START Data in this exercise

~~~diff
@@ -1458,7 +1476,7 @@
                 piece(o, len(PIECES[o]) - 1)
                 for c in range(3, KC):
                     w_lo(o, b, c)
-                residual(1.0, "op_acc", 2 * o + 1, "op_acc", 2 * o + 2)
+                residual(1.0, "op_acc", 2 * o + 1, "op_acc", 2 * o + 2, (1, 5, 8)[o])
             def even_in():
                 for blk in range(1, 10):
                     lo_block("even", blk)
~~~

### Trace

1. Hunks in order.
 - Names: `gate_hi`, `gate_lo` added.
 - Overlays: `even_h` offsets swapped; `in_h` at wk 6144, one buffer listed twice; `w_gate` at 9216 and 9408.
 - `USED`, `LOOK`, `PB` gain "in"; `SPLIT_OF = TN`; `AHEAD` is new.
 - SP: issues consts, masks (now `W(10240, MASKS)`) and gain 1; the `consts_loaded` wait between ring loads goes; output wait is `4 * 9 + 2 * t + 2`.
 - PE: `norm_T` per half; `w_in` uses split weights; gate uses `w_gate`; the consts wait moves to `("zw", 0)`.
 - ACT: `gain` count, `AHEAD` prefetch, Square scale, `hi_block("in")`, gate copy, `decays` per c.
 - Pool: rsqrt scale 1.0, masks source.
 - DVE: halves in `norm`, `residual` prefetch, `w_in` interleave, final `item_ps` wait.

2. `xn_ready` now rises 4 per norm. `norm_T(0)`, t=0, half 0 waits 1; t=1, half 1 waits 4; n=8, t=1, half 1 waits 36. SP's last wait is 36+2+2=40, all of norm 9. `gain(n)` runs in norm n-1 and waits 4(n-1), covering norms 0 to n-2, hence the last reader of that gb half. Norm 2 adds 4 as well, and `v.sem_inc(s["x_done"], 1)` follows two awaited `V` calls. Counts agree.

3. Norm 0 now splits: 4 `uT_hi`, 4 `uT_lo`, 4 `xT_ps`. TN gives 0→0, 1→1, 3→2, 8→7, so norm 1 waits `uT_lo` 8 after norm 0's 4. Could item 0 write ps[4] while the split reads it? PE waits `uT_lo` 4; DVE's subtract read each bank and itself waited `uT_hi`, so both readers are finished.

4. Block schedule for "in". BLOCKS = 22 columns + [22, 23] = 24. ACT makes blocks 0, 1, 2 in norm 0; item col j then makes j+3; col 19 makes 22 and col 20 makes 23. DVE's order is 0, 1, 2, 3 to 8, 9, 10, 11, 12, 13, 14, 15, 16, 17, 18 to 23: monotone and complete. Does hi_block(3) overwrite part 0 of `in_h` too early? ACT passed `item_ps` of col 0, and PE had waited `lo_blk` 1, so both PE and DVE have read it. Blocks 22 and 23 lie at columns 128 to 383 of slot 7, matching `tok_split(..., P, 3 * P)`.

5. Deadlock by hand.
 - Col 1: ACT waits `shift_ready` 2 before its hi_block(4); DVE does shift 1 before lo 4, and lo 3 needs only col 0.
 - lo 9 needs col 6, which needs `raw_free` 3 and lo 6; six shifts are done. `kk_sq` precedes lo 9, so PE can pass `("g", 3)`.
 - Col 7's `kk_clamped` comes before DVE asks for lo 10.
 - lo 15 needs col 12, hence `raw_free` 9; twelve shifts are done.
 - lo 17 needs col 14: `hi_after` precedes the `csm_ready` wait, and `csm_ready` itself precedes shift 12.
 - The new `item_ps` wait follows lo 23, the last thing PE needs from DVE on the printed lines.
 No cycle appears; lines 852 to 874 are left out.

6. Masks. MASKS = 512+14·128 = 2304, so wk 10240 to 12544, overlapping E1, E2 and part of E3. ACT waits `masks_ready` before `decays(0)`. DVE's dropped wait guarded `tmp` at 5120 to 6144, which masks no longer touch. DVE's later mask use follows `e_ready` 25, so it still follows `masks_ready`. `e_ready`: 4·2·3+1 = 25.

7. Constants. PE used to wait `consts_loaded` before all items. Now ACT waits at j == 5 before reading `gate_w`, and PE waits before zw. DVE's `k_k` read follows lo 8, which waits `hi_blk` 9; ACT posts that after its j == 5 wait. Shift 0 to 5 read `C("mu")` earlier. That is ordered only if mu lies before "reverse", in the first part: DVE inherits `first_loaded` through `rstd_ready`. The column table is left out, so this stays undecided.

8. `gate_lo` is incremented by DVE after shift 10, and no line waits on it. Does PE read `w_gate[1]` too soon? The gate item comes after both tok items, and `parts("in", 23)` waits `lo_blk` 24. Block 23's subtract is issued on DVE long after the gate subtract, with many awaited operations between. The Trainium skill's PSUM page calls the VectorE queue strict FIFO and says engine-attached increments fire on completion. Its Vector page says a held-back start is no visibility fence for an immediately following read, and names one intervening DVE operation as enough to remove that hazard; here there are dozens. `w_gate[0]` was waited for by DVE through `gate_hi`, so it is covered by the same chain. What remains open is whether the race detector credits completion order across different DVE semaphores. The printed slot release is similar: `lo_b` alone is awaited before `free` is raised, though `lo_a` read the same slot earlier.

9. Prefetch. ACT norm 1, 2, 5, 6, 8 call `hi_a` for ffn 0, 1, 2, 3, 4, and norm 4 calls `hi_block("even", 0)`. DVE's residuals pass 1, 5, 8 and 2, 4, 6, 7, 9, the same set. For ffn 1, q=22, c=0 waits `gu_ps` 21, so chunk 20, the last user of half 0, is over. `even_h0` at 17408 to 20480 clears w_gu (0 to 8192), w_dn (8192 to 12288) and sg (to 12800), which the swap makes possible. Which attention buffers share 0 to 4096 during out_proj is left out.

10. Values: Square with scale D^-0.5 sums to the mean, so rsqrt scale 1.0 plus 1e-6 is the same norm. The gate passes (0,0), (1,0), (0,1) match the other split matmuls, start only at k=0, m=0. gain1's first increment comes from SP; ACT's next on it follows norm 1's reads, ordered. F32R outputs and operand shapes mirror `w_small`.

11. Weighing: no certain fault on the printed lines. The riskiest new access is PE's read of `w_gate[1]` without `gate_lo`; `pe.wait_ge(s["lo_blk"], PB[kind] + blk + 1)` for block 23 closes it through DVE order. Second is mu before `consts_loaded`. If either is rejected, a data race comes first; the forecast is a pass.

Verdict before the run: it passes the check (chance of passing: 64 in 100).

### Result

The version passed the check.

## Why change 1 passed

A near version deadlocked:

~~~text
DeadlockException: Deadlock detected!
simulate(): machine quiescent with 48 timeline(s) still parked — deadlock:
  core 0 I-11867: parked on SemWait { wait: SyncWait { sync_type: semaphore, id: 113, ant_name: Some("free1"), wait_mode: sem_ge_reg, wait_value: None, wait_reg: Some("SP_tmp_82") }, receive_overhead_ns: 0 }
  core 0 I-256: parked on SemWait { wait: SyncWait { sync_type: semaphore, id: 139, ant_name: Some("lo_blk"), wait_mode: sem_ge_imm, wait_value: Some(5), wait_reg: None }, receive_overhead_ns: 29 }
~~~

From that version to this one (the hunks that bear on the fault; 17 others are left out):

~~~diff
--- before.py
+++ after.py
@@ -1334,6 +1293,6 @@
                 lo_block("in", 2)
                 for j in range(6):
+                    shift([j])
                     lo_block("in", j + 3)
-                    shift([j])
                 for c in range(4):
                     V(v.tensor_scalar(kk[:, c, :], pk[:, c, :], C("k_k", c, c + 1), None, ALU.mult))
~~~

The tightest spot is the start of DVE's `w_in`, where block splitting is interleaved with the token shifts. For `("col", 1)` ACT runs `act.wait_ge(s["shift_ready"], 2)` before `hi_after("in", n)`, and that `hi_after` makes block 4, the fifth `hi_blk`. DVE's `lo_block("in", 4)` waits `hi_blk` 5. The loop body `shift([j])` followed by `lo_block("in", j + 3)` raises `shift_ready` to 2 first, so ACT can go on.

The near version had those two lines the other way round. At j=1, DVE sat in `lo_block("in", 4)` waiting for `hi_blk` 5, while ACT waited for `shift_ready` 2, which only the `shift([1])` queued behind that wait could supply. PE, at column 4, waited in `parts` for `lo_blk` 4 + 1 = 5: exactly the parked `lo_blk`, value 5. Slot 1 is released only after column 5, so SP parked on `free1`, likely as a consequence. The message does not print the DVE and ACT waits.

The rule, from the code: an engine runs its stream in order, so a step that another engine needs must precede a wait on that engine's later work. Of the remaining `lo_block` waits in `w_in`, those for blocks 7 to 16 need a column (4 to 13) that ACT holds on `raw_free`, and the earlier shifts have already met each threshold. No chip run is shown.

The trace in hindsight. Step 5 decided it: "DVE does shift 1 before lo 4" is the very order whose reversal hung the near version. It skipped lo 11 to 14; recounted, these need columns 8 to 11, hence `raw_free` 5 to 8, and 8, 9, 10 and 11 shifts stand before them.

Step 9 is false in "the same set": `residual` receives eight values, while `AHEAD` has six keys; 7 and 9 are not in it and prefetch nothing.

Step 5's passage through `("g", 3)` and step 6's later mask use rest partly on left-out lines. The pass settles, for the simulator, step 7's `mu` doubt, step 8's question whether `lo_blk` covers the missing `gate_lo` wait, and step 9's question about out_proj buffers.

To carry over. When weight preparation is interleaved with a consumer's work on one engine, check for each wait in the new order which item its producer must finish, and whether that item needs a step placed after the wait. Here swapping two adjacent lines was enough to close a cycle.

END Data in this exercise

Your assignment.
Among the entries above, the line containing "asks for lo 10.", the line containing "- lo 17 needs", and all lines between them are to be restated word for word; nothing else belongs in the reply.

Response below.
 - Col 7's `kk_clamped` comes before DVE asks for lo 10.
 - lo 15 needs col 12, hence `raw_free` 9; twelve shifts are done.
 - lo 17 needs col 14: `hi_after` precedes the `csm_ready` wait, and `csm_ready` itself precedes shift 12.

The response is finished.